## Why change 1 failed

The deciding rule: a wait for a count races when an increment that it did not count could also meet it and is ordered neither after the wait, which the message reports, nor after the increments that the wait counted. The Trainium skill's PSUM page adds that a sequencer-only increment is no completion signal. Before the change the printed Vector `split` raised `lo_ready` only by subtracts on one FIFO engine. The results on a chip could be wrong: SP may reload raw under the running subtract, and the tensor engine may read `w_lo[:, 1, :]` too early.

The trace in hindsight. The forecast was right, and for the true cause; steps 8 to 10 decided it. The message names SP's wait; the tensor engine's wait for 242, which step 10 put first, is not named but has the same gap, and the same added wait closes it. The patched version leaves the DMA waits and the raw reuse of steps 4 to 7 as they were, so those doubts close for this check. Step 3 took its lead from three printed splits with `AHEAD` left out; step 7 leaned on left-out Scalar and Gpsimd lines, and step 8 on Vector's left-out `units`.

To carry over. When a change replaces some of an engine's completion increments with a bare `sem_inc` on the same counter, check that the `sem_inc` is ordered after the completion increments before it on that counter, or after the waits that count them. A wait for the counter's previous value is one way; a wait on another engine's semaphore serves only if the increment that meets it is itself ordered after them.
--
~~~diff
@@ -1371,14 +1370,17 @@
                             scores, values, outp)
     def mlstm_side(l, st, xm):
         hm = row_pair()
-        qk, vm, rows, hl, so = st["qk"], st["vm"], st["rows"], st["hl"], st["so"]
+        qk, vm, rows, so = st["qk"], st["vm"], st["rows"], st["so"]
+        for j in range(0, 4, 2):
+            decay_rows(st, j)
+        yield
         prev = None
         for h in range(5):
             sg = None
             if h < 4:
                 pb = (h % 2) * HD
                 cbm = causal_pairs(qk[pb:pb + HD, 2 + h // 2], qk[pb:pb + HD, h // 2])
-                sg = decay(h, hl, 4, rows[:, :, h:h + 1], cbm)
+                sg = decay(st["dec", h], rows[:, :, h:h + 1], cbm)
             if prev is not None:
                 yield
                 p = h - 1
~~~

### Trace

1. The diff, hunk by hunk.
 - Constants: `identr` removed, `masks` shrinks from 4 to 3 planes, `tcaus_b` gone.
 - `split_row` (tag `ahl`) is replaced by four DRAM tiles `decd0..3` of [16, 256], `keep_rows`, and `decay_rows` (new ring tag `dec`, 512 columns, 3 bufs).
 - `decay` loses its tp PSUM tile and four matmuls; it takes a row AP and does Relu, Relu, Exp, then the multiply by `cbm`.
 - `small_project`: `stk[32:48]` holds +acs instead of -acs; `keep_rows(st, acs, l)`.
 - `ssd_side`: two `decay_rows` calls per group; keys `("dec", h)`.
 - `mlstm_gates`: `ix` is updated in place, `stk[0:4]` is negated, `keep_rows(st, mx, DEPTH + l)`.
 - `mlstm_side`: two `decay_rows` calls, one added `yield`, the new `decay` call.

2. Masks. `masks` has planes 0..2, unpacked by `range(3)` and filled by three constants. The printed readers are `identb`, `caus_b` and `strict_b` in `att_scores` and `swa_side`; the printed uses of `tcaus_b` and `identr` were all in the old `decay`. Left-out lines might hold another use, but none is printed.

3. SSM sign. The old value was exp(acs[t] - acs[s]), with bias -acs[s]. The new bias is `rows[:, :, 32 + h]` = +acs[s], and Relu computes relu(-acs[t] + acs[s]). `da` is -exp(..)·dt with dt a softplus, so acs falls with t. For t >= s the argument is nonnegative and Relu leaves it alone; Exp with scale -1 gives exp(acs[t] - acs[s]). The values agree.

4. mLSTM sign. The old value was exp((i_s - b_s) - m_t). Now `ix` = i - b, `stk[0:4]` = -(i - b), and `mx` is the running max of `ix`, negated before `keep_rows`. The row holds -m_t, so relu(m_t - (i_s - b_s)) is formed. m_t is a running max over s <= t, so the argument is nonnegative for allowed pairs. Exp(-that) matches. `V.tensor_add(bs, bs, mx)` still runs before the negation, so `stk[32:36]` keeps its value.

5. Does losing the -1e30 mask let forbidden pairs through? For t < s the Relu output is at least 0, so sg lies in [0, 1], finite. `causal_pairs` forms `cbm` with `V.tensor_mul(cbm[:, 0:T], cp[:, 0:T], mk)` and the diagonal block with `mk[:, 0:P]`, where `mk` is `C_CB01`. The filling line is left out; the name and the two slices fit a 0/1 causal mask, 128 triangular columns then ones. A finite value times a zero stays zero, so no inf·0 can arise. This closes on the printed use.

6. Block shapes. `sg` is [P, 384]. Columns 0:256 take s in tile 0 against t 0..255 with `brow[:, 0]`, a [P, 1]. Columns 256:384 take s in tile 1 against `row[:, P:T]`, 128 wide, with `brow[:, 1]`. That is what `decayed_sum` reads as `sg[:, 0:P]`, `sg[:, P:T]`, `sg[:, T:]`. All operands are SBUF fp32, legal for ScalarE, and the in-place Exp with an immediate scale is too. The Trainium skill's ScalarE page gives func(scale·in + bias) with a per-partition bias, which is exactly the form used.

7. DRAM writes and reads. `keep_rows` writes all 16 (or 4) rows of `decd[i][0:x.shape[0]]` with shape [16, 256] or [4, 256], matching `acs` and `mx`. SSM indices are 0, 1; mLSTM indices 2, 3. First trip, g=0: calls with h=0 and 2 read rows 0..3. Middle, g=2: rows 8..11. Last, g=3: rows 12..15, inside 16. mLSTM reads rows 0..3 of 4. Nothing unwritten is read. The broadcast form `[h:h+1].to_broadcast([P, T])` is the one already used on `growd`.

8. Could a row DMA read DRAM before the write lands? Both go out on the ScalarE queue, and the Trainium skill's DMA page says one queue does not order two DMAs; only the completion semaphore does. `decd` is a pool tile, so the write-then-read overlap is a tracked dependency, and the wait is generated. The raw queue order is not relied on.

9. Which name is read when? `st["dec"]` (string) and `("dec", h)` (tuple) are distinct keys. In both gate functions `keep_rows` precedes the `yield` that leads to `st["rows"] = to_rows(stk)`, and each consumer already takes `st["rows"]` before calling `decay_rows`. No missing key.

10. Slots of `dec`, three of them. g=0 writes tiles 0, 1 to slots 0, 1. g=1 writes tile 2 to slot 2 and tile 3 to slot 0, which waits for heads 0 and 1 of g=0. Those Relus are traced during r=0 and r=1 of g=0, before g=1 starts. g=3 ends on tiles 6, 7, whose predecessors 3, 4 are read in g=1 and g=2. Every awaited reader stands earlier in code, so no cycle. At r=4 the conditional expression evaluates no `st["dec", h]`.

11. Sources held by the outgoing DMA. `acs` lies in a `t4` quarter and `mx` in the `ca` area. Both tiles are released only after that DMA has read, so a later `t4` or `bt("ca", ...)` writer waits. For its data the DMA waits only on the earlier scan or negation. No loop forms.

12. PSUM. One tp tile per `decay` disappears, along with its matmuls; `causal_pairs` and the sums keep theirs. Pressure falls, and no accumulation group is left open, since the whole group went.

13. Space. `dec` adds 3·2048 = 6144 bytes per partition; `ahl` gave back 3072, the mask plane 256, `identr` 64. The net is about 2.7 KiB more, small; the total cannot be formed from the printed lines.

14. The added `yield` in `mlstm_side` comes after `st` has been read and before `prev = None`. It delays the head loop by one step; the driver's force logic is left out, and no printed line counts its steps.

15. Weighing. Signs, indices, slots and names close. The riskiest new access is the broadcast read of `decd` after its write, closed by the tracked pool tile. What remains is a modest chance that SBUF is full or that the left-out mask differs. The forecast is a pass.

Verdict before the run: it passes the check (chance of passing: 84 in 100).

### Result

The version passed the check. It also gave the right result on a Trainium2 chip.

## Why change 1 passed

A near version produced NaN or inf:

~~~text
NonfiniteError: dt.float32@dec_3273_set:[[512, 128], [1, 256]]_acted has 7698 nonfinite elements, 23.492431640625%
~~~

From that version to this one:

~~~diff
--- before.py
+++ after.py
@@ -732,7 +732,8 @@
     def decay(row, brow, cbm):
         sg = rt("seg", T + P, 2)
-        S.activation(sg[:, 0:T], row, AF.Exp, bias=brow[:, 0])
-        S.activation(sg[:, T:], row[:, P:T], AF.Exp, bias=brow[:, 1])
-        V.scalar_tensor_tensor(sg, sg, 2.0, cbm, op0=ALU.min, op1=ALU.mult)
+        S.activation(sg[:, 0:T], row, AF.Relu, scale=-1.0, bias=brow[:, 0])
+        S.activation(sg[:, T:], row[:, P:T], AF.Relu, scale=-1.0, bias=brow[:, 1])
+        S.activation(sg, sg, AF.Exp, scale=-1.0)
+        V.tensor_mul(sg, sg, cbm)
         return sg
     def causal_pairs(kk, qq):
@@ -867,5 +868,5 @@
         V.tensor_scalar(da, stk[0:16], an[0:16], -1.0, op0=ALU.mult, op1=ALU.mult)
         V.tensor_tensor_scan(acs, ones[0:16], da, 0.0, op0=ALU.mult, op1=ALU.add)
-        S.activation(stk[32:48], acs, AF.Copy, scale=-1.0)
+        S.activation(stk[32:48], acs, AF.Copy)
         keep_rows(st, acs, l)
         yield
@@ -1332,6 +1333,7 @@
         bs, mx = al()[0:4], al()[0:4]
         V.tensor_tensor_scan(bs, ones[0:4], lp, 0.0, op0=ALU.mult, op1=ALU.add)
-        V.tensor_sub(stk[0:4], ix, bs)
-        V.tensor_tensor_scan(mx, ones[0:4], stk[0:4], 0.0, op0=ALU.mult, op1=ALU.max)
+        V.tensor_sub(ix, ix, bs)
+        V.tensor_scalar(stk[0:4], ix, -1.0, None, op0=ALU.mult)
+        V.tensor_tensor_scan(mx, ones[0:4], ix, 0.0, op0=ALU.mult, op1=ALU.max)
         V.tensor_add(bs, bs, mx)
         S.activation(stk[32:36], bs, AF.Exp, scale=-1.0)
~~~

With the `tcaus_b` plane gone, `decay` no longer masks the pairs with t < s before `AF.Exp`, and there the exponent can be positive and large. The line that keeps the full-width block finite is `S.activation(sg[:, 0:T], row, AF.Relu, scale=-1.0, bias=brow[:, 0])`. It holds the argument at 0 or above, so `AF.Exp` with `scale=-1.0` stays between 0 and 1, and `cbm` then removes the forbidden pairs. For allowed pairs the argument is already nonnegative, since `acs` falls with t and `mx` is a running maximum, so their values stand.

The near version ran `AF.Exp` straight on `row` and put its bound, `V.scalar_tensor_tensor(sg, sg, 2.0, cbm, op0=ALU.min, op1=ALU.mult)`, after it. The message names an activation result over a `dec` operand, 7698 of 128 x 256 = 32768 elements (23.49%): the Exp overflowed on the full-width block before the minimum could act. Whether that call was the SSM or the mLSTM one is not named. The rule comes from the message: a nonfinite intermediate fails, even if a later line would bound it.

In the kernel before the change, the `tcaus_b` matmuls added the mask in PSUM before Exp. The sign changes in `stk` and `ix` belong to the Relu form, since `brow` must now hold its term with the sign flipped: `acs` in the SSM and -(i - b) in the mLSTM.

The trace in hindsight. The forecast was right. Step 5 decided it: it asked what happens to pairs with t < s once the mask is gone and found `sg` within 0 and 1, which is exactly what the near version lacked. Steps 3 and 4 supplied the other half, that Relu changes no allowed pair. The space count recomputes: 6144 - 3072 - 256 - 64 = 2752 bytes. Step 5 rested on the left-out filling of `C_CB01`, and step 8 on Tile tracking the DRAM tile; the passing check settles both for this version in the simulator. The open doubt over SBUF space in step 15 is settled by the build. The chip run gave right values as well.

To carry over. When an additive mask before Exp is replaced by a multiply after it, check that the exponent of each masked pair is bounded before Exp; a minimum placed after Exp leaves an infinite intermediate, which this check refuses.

**Task instructions:** In the listing above, start at the line with "14. The added", go on through the line with "15. Weighing. Signs, indices, slots", and copy each of those lines exactly; leave out all the rest.

**Output:**
14. The added `yield` in `mlstm_side` comes after `st` has been read and before `prev = None`. It delays the head loop by one step; the driver's force logic is left out, and no printed line counts its steps.

15. Weighing. Signs, indices, slots and names close. The riskiest new access is the broadcast read of `decd` after its write, closed by the tracked pool tile. What remains is a modest chance that SBUF is full or that the left-out mask differs. The forecast is a pass.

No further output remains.